**WORK TO BE COMPLETED:**
Search term "prediction": copy each line of the data containing it.

::: PROVIDED INFORMATION :::

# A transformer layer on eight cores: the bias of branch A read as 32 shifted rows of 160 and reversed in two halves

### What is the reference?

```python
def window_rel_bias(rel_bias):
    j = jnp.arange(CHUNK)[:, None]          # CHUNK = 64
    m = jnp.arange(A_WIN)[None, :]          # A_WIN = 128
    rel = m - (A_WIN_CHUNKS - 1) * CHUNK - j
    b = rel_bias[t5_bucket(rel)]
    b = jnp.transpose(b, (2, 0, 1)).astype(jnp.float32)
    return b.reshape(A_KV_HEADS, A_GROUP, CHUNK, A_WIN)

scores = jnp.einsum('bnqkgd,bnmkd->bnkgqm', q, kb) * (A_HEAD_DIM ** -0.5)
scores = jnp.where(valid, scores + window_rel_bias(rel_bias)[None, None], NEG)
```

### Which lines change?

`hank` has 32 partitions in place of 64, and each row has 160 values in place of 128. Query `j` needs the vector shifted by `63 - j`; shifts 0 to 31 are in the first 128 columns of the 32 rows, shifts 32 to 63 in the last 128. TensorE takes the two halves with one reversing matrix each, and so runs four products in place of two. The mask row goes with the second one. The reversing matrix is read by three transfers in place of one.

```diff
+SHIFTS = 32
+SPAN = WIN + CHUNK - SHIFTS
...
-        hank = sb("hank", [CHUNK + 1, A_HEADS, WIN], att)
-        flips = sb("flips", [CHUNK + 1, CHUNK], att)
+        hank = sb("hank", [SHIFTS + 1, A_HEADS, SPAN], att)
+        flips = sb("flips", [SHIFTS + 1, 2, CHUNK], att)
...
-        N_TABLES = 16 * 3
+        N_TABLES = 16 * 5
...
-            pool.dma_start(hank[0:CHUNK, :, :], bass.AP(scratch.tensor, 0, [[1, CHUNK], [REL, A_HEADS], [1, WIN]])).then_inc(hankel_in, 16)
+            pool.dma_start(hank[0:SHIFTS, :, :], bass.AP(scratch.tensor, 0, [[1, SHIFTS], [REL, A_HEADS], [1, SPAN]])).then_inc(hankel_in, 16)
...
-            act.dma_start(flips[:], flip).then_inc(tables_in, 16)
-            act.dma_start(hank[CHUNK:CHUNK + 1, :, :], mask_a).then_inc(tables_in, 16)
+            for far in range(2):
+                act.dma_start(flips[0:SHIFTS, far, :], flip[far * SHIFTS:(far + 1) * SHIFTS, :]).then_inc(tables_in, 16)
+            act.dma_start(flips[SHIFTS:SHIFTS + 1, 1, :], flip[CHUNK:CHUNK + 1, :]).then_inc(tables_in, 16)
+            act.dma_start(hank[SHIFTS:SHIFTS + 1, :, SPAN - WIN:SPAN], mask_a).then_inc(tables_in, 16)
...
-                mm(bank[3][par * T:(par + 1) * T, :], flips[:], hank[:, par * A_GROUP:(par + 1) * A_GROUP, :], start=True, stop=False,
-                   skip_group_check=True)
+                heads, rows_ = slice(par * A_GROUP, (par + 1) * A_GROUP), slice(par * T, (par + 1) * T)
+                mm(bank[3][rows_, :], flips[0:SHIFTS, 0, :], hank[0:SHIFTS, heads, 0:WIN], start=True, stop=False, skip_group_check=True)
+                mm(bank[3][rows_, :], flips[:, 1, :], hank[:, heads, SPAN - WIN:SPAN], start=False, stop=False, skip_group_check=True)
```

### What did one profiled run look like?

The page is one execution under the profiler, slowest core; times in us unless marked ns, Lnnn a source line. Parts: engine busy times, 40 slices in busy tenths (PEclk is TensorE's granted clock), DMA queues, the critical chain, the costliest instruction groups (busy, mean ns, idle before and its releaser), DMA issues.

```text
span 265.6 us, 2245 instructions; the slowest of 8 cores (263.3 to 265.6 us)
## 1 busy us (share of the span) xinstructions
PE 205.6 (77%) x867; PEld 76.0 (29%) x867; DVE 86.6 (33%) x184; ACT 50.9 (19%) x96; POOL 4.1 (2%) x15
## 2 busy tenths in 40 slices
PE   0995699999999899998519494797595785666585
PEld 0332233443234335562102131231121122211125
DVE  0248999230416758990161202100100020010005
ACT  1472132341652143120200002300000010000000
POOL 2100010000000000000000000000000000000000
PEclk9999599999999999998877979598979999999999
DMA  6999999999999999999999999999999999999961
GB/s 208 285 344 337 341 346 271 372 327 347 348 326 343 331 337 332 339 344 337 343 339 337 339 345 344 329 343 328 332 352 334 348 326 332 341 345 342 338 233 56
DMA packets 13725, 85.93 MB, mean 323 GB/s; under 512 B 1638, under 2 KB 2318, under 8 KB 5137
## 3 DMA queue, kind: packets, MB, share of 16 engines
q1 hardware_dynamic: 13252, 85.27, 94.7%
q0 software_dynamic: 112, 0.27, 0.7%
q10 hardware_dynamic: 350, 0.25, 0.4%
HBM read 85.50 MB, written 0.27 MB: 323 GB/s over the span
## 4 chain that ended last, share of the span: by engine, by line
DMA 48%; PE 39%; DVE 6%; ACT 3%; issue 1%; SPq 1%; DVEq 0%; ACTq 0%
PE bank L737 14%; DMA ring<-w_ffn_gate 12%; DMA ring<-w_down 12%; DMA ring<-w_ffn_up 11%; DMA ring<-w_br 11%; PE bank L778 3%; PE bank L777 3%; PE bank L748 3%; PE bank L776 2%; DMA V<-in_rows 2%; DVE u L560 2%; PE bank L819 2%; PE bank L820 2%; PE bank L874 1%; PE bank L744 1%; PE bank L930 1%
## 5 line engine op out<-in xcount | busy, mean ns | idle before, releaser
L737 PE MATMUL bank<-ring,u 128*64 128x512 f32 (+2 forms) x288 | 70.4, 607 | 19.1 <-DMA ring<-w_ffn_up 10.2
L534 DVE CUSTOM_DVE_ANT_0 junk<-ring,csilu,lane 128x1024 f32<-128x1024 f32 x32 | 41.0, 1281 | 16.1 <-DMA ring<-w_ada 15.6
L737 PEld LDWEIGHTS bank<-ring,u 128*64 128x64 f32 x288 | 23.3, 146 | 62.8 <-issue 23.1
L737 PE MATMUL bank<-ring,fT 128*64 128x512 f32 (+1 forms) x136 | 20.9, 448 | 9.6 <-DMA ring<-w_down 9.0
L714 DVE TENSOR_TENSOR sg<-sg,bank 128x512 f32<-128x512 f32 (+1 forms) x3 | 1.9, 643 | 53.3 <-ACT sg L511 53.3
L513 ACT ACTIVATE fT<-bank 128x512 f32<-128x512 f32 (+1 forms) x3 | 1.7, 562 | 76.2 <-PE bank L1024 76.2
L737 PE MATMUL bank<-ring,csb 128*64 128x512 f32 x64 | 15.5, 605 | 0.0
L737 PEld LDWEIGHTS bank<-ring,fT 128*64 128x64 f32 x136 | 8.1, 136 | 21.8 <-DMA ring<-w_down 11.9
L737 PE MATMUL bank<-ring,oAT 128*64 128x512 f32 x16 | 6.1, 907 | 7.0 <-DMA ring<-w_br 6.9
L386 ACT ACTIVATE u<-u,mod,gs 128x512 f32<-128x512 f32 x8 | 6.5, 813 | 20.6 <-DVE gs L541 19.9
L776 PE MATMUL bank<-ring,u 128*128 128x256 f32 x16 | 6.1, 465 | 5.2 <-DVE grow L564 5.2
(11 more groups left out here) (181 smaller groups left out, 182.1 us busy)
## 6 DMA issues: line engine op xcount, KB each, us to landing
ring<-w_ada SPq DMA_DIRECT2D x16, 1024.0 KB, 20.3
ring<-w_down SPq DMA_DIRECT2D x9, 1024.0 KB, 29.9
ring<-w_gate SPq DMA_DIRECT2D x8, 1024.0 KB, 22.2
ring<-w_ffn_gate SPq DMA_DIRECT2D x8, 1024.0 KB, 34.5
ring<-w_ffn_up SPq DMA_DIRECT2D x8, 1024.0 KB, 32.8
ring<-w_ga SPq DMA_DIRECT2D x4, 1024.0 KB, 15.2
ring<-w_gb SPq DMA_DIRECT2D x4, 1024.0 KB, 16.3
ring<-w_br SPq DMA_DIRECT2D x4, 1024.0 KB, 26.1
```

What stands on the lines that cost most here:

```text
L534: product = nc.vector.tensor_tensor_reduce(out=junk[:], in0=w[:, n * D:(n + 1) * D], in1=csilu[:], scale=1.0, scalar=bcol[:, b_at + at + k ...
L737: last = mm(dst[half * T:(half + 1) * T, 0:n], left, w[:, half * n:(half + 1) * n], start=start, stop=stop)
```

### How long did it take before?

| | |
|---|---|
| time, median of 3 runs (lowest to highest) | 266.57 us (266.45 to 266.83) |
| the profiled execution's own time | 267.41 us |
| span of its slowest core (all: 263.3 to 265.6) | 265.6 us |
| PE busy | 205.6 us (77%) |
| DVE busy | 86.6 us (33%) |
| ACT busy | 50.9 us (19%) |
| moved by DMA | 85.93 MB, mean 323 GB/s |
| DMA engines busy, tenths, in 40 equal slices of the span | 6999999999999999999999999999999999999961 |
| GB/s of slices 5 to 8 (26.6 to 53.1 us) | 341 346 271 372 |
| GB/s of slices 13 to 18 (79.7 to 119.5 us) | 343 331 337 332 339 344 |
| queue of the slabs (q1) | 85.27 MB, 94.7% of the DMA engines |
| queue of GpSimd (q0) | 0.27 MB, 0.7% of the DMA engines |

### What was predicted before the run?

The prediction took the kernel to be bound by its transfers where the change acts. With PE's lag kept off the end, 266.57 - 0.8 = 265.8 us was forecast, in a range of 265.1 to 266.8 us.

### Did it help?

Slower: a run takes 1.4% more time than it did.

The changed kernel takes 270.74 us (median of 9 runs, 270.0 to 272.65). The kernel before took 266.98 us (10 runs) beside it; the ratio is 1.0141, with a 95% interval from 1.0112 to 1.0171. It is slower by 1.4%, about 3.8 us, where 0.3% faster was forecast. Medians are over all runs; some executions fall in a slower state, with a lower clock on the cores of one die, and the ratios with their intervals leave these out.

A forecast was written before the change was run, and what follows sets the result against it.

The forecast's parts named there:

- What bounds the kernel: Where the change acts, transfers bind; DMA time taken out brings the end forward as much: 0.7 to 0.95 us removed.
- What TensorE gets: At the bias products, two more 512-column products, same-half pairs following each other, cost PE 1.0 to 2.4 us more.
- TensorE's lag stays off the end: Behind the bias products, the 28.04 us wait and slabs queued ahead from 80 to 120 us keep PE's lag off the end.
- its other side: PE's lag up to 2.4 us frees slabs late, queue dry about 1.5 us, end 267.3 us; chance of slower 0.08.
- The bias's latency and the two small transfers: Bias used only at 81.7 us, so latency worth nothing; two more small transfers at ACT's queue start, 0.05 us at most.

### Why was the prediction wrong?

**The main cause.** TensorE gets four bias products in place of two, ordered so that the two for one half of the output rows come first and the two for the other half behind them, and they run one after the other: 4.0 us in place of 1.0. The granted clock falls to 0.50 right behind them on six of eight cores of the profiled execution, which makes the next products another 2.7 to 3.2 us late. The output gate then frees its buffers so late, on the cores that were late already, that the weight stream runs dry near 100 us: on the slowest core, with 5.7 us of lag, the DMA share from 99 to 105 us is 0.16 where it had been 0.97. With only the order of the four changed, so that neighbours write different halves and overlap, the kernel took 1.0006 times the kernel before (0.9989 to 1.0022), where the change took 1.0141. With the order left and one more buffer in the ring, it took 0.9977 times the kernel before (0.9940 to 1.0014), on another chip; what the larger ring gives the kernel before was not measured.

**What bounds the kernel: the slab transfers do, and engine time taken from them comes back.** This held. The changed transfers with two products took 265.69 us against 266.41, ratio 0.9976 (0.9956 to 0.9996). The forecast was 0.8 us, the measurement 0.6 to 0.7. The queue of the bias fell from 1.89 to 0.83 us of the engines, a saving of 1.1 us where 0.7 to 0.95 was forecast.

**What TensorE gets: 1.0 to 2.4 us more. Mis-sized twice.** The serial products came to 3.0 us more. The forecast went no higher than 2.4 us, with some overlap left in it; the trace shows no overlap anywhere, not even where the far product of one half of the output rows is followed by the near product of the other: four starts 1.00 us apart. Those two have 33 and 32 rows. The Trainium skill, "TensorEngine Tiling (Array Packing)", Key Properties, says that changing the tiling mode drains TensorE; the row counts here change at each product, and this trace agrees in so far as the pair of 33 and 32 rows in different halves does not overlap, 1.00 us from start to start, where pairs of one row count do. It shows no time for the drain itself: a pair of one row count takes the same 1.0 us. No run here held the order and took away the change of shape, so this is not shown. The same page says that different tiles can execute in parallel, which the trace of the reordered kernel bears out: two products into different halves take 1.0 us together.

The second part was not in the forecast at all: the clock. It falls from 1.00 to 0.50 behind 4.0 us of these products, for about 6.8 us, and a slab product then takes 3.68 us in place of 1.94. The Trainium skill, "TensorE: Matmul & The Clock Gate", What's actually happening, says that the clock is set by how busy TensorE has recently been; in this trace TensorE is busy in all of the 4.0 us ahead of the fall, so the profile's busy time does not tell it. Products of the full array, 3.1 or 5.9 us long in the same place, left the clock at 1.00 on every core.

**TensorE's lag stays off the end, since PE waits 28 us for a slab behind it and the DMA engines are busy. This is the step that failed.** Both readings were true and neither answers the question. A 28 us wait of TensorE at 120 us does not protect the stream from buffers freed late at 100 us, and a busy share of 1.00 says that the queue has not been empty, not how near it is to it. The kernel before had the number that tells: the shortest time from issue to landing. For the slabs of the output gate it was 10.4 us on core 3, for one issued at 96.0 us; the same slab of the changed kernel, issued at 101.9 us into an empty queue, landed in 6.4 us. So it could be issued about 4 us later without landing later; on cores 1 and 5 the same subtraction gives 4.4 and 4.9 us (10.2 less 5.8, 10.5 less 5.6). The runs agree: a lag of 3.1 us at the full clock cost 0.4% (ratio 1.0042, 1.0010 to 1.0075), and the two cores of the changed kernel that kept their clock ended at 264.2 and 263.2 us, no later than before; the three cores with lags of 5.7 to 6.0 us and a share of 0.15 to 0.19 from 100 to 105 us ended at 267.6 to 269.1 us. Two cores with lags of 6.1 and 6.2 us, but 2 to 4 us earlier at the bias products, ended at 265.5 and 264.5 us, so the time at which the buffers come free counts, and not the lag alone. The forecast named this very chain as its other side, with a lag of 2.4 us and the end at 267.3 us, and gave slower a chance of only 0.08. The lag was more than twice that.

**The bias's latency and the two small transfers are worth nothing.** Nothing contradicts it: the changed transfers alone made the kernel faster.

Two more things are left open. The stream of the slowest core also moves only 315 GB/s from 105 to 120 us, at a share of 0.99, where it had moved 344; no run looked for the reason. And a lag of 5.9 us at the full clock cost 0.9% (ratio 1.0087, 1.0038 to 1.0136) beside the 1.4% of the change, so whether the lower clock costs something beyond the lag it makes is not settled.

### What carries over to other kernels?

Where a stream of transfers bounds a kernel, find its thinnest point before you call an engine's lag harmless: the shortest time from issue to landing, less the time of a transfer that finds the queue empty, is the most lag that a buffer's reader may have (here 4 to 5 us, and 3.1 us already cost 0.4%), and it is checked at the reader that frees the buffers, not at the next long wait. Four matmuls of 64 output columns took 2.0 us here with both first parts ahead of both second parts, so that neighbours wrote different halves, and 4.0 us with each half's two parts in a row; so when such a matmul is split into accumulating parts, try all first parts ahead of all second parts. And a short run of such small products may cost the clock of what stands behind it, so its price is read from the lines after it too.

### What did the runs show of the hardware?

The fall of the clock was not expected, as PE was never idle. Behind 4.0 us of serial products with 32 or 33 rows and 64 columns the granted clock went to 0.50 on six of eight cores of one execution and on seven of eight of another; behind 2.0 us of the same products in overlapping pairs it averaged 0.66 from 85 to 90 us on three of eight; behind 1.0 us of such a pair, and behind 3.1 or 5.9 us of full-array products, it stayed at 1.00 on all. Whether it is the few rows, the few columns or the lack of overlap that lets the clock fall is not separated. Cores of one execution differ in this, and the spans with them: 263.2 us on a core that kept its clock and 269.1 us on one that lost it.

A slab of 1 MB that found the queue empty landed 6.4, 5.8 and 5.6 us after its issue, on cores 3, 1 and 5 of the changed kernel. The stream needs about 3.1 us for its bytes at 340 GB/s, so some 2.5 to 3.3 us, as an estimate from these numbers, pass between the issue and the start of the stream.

:::

**ANSWER SECTION:**
The prediction took the kernel to be bound by its transfers where the change acts. With PE's lag kept off the end, 266.57 - 0.8 = 265.8 us was forecast, in a range of 265.1 to 266.8 us.
### Why was the prediction wrong?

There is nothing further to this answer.